**Action item:** The reply to the records below should contain exactly the lines from the line with "if i <= m < KT" through the line with "On a chip. The build", and nothing besides.
── Data excerpts ──
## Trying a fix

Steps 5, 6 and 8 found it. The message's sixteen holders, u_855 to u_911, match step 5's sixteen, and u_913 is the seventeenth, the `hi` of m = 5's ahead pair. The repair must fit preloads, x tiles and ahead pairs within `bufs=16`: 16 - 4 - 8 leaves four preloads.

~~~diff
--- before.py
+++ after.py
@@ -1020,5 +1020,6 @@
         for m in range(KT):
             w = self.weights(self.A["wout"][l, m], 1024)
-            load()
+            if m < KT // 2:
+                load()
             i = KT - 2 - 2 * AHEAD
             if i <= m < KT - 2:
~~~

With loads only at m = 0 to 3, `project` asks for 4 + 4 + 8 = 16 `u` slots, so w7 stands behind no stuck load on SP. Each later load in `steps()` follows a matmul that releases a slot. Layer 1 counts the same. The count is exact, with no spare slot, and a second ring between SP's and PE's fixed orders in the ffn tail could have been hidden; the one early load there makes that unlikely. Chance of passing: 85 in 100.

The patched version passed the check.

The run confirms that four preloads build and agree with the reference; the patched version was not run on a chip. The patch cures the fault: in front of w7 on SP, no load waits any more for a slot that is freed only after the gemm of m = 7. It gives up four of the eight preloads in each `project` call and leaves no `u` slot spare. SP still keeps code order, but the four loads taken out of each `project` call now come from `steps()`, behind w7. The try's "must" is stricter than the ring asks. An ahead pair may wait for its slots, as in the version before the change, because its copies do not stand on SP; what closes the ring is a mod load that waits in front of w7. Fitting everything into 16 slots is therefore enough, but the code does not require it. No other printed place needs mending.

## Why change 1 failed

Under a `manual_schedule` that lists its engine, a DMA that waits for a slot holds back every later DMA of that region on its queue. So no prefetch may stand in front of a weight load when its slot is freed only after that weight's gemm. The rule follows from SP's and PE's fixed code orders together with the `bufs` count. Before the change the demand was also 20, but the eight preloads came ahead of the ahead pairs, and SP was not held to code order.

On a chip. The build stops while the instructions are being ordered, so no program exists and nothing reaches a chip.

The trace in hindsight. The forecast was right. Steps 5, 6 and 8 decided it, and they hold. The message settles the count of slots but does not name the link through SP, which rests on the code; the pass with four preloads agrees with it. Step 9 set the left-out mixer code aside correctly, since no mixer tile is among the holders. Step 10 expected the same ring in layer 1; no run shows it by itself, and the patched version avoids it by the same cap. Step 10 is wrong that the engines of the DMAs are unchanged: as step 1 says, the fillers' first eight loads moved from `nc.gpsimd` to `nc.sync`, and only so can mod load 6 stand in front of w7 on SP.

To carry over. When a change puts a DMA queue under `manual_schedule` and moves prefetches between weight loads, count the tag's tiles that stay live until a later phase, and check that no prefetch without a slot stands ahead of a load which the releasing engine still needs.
───
**Result:**
             if i <= m < KT - 2:
~~~

With loads only at m = 0 to 3, `project` asks for 4 + 4 + 8 = 16 `u` slots, so w7 stands behind no stuck load on SP. Each later load in `steps()` follows a matmul that releases a slot. Layer 1 counts the same. The count is exact, with no spare slot, and a second ring between SP's and PE's fixed orders in the ffn tail could have been hidden; the one early load there makes that unlikely. Chance of passing: 85 in 100.

The patched version passed the check.

The run confirms that four preloads build and agree with the reference; the patched version was not run on a chip. The patch cures the fault: in front of w7 on SP, no load waits any more for a slot that is freed only after the gemm of m = 7. It gives up four of the eight preloads in each `project` call and leaves no `u` slot spare. SP still keeps code order, but the four loads taken out of each `project` call now come from `steps()`, behind w7. The try's "must" is stricter than the ring asks. An ahead pair may wait for its slots, as in the version before the change, because its copies do not stand on SP; what closes the ring is a mod load that waits in front of w7. Fitting everything into 16 slots is therefore enough, but the code does not require it. No other printed place needs mending.

## Why change 1 failed

Under a `manual_schedule` that lists its engine, a DMA that waits for a slot holds back every later DMA of that region on its queue. So no prefetch may stand in front of a weight load when its slot is freed only after that weight's gemm. The rule follows from SP's and PE's fixed code orders together with the `bufs` count. Before the change the demand was also 20, but the eight preloads came ahead of the ahead pairs, and SP was not held to code order.

On a chip. The build stops while the instructions are being ordered, so no program exists and nothing reaches a chip.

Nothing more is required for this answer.